DESCRIPTION OF THE TASK: Transcribe the entire listing faithfully; every line must match the original.

INFORMATION PROVIDED:
*** Block opens ***

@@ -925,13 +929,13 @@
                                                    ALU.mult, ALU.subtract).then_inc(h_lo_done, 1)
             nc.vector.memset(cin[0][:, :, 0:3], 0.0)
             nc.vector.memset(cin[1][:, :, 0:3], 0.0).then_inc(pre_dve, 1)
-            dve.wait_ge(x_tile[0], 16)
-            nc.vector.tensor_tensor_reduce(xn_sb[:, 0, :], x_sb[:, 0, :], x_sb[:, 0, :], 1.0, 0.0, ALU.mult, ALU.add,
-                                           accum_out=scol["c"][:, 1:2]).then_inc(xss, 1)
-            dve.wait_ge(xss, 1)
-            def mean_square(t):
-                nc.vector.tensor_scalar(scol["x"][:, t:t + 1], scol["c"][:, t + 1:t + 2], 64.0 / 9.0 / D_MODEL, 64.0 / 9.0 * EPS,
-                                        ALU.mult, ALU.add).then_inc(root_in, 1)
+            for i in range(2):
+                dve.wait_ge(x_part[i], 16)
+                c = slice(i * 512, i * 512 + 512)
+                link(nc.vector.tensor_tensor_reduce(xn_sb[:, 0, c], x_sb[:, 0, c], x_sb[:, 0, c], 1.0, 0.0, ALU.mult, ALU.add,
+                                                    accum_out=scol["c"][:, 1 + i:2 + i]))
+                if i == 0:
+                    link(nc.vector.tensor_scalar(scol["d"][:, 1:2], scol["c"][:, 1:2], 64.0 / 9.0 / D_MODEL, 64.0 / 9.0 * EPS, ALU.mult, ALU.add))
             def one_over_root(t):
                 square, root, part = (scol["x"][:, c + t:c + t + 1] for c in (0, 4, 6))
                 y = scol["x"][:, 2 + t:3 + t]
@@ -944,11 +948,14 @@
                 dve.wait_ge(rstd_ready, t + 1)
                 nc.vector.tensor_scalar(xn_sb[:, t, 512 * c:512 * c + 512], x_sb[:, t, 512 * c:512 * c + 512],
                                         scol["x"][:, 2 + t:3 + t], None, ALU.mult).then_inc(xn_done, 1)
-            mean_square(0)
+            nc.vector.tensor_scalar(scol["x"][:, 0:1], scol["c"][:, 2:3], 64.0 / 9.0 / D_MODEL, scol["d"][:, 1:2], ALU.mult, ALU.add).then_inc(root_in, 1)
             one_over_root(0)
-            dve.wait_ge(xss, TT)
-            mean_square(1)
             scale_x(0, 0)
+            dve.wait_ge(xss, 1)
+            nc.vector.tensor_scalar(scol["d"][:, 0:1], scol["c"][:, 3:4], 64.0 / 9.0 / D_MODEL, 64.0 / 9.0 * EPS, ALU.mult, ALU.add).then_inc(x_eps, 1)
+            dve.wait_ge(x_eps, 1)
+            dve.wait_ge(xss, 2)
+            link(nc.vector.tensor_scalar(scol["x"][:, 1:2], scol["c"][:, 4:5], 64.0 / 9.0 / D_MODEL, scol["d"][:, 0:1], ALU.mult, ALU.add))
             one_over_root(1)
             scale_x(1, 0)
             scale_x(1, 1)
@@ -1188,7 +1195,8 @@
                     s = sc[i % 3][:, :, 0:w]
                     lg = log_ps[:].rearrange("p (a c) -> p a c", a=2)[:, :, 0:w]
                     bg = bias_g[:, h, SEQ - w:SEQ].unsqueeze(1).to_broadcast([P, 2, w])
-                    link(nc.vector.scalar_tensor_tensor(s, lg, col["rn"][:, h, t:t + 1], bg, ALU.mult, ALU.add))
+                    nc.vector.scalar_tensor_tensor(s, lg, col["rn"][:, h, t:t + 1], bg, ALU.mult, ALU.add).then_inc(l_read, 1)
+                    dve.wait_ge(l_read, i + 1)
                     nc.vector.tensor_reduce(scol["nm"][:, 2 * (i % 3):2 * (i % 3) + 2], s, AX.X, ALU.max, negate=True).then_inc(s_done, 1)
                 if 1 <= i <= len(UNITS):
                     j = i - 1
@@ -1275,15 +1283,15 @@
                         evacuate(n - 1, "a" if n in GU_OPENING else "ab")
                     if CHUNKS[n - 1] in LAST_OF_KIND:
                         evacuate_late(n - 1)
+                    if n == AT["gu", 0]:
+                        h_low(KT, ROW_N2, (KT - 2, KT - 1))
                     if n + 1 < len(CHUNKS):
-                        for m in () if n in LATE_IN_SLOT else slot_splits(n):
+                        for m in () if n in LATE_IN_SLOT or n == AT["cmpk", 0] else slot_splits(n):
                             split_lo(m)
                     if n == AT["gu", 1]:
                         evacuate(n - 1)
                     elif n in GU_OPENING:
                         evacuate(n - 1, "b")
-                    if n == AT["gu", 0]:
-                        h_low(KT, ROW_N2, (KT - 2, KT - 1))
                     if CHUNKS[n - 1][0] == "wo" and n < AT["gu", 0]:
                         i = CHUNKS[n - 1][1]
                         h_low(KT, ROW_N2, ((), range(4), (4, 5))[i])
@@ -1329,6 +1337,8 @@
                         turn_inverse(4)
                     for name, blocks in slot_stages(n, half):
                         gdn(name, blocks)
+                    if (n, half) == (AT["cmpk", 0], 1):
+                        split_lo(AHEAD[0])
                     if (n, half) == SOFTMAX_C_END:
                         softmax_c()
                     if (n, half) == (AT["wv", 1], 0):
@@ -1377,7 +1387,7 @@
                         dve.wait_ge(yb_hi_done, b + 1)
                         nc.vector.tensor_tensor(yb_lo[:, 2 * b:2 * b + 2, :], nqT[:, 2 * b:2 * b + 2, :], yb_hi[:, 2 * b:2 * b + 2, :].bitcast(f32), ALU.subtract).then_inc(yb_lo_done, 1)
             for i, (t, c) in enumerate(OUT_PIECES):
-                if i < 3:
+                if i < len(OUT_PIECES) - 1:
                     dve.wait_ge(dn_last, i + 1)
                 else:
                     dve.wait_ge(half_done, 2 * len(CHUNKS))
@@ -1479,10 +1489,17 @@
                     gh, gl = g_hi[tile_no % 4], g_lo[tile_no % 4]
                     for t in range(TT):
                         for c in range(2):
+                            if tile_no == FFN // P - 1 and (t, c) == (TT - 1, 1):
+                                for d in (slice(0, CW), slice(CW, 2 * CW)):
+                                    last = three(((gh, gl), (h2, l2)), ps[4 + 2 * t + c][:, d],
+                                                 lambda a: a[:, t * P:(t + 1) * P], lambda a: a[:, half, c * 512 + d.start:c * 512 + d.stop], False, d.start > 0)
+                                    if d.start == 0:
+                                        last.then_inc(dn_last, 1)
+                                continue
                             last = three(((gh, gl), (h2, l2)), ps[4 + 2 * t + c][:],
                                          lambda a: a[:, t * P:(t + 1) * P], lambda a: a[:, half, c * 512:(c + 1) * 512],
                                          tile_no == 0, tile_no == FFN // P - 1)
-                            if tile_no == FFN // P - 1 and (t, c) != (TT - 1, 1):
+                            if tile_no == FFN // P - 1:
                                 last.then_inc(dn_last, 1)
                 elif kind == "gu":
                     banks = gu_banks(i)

*** Block closes ***

OUTPUT FOR THIS EXERCISE:
@@ -925,13 +929,13 @@
                                                    ALU.mult, ALU.subtract).then_inc(h_lo_done, 1)
             nc.vector.memset(cin[0][:, :, 0:3], 0.0)
             nc.vector.memset(cin[1][:, :, 0:3], 0.0).then_inc(pre_dve, 1)
-            dve.wait_ge(x_tile[0], 16)
-            nc.vector.tensor_tensor_reduce(xn_sb[:, 0, :], x_sb[:, 0, :], x_sb[:, 0, :], 1.0, 0.0, ALU.mult, ALU.add,
-                                           accum_out=scol["c"][:, 1:2]).then_inc(xss, 1)
-            dve.wait_ge(xss, 1)
-            def mean_square(t):
-                nc.vector.tensor_scalar(scol["x"][:, t:t + 1], scol["c"][:, t + 1:t + 2], 64.0 / 9.0 / D_MODEL, 64.0 / 9.0 * EPS,
-                                        ALU.mult, ALU.add).then_inc(root_in, 1)
+            for i in range(2):
+                dve.wait_ge(x_part[i], 16)
+                c = slice(i * 512, i * 512 + 512)
+                link(nc.vector.tensor_tensor_reduce(xn_sb[:, 0, c], x_sb[:, 0, c], x_sb[:, 0, c], 1.0, 0.0, ALU.mult, ALU.add,
+                                                    accum_out=scol["c"][:, 1 + i:2 + i]))
+                if i == 0:
+                    link(nc.vector.tensor_scalar(scol["d"][:, 1:2], scol["c"][:, 1:2], 64.0 / 9.0 / D_MODEL, 64.0 / 9.0 * EPS, ALU.mult, ALU.add))
             def one_over_root(t):
                 square, root, part = (scol["x"][:, c + t:c + t + 1] for c in (0, 4, 6))
                 y = scol["x"][:, 2 + t:3 + t]
@@ -944,11 +948,14 @@
                 dve.wait_ge(rstd_ready, t + 1)
                 nc.vector.tensor_scalar(xn_sb[:, t, 512 * c:512 * c + 512], x_sb[:, t, 512 * c:512 * c + 512],
                                         scol["x"][:, 2 + t:3 + t], None, ALU.mult).then_inc(xn_done, 1)
-            mean_square(0)
+            nc.vector.tensor_scalar(scol["x"][:, 0:1], scol["c"][:, 2:3], 64.0 / 9.0 / D_MODEL, scol["d"][:, 1:2], ALU.mult, ALU.add).then_inc(root_in, 1)
             one_over_root(0)
-            dve.wait_ge(xss, TT)
-            mean_square(1)
             scale_x(0, 0)
+            dve.wait_ge(xss, 1)
+            nc.vector.tensor_scalar(scol["d"][:, 0:1], scol["c"][:, 3:4], 64.0 / 9.0 / D_MODEL, 64.0 / 9.0 * EPS, ALU.mult, ALU.add).then_inc(x_eps, 1)
+            dve.wait_ge(x_eps, 1)
+            dve.wait_ge(xss, 2)
+            link(nc.vector.tensor_scalar(scol["x"][:, 1:2], scol["c"][:, 4:5], 64.0 / 9.0 / D_MODEL, scol["d"][:, 0:1], ALU.mult, ALU.add))
             one_over_root(1)
             scale_x(1, 0)
             scale_x(1, 1)
@@ -1188,7 +1195,8 @@
                     s = sc[i % 3][:, :, 0:w]
                     lg = log_ps[:].rearrange("p (a c) -> p a c", a=2)[:, :, 0:w]
                     bg = bias_g[:, h, SEQ - w:SEQ].unsqueeze(1).to_broadcast([P, 2, w])
-                    link(nc.vector.scalar_tensor_tensor(s, lg, col["rn"][:, h, t:t + 1], bg, ALU.mult, ALU.add))
+                    nc.vector.scalar_tensor_tensor(s, lg, col["rn"][:, h, t:t + 1], bg, ALU.mult, ALU.add).then_inc(l_read, 1)
+                    dve.wait_ge(l_read, i + 1)
                     nc.vector.tensor_reduce(scol["nm"][:, 2 * (i % 3):2 * (i % 3) + 2], s, AX.X, ALU.max, negate=True).then_inc(s_done, 1)
                 if 1 <= i <= len(UNITS):
                     j = i - 1
@@ -1275,15 +1283,15 @@
                         evacuate(n - 1, "a" if n in GU_OPENING else "ab")
                     if CHUNKS[n - 1] in LAST_OF_KIND:
                         evacuate_late(n - 1)
+                    if n == AT["gu", 0]:
+                        h_low(KT, ROW_N2, (KT - 2, KT - 1))
                     if n + 1 < len(CHUNKS):
-                        for m in () if n in LATE_IN_SLOT else slot_splits(n):
+                        for m in () if n in LATE_IN_SLOT or n == AT["cmpk", 0] else slot_splits(n):
                             split_lo(m)
                     if n == AT["gu", 1]:
                         evacuate(n - 1)
                     elif n in GU_OPENING:
                         evacuate(n - 1, "b")
-                    if n == AT["gu", 0]:
-                        h_low(KT, ROW_N2, (KT - 2, KT - 1))
                     if CHUNKS[n - 1][0] == "wo" and n < AT["gu", 0]:
                         i = CHUNKS[n - 1][1]
                         h_low(KT, ROW_N2, ((), range(4), (4, 5))[i])
@@ -1329,6 +1337,8 @@
                         turn_inverse(4)
                     for name, blocks in slot_stages(n, half):
                         gdn(name, blocks)
+                    if (n, half) == (AT["cmpk", 0], 1):
+                        split_lo(AHEAD[0])
                     if (n, half) == SOFTMAX_C_END:
                         softmax_c()
                     if (n, half) == (AT["wv", 1], 0):
@@ -1377,7 +1387,7 @@
                         dve.wait_ge(yb_hi_done, b + 1)
                         nc.vector.tensor_tensor(yb_lo[:, 2 * b:2 * b + 2, :], nqT[:, 2 * b:2 * b + 2, :], yb_hi[:, 2 * b:2 * b + 2, :].bitcast(f32), ALU.subtract).then_inc(yb_lo_done, 1)
             for i, (t, c) in enumerate(OUT_PIECES):
-                if i < 3:
+                if i < len(OUT_PIECES) - 1:
                     dve.wait_ge(dn_last, i + 1)
                 else:
                     dve.wait_ge(half_done, 2 * len(CHUNKS))
@@ -1479,10 +1489,17 @@
                     gh, gl = g_hi[tile_no % 4], g_lo[tile_no % 4]
                     for t in range(TT):
                         for c in range(2):
+                            if tile_no == FFN // P - 1 and (t, c) == (TT - 1, 1):
+                                for d in (slice(0, CW), slice(CW, 2 * CW)):
+                                    last = three(((gh, gl), (h2, l2)), ps[4 + 2 * t + c][:, d],
+                                                 lambda a: a[:, t * P:(t + 1) * P], lambda a: a[:, half, c * 512 + d.start:c * 512 + d.stop], False, d.start > 0)
+                                    if d.start == 0:
+                                        last.then_inc(dn_last, 1)
+                                continue
                             last = three(((gh, gl), (h2, l2)), ps[4 + 2 * t + c][:],
                                          lambda a: a[:, t * P:(t + 1) * P], lambda a: a[:, half, c * 512:(c + 1) * 512],
                                          tile_no == 0, tile_no == FFN // P - 1)
-                            if tile_no == FFN // P - 1 and (t, c) != (TT - 1, 1):
+                            if tile_no == FFN // P - 1:
                                 last.then_inc(dn_last, 1)
                 elif kind == "gu":
                     banks = gu_banks(i)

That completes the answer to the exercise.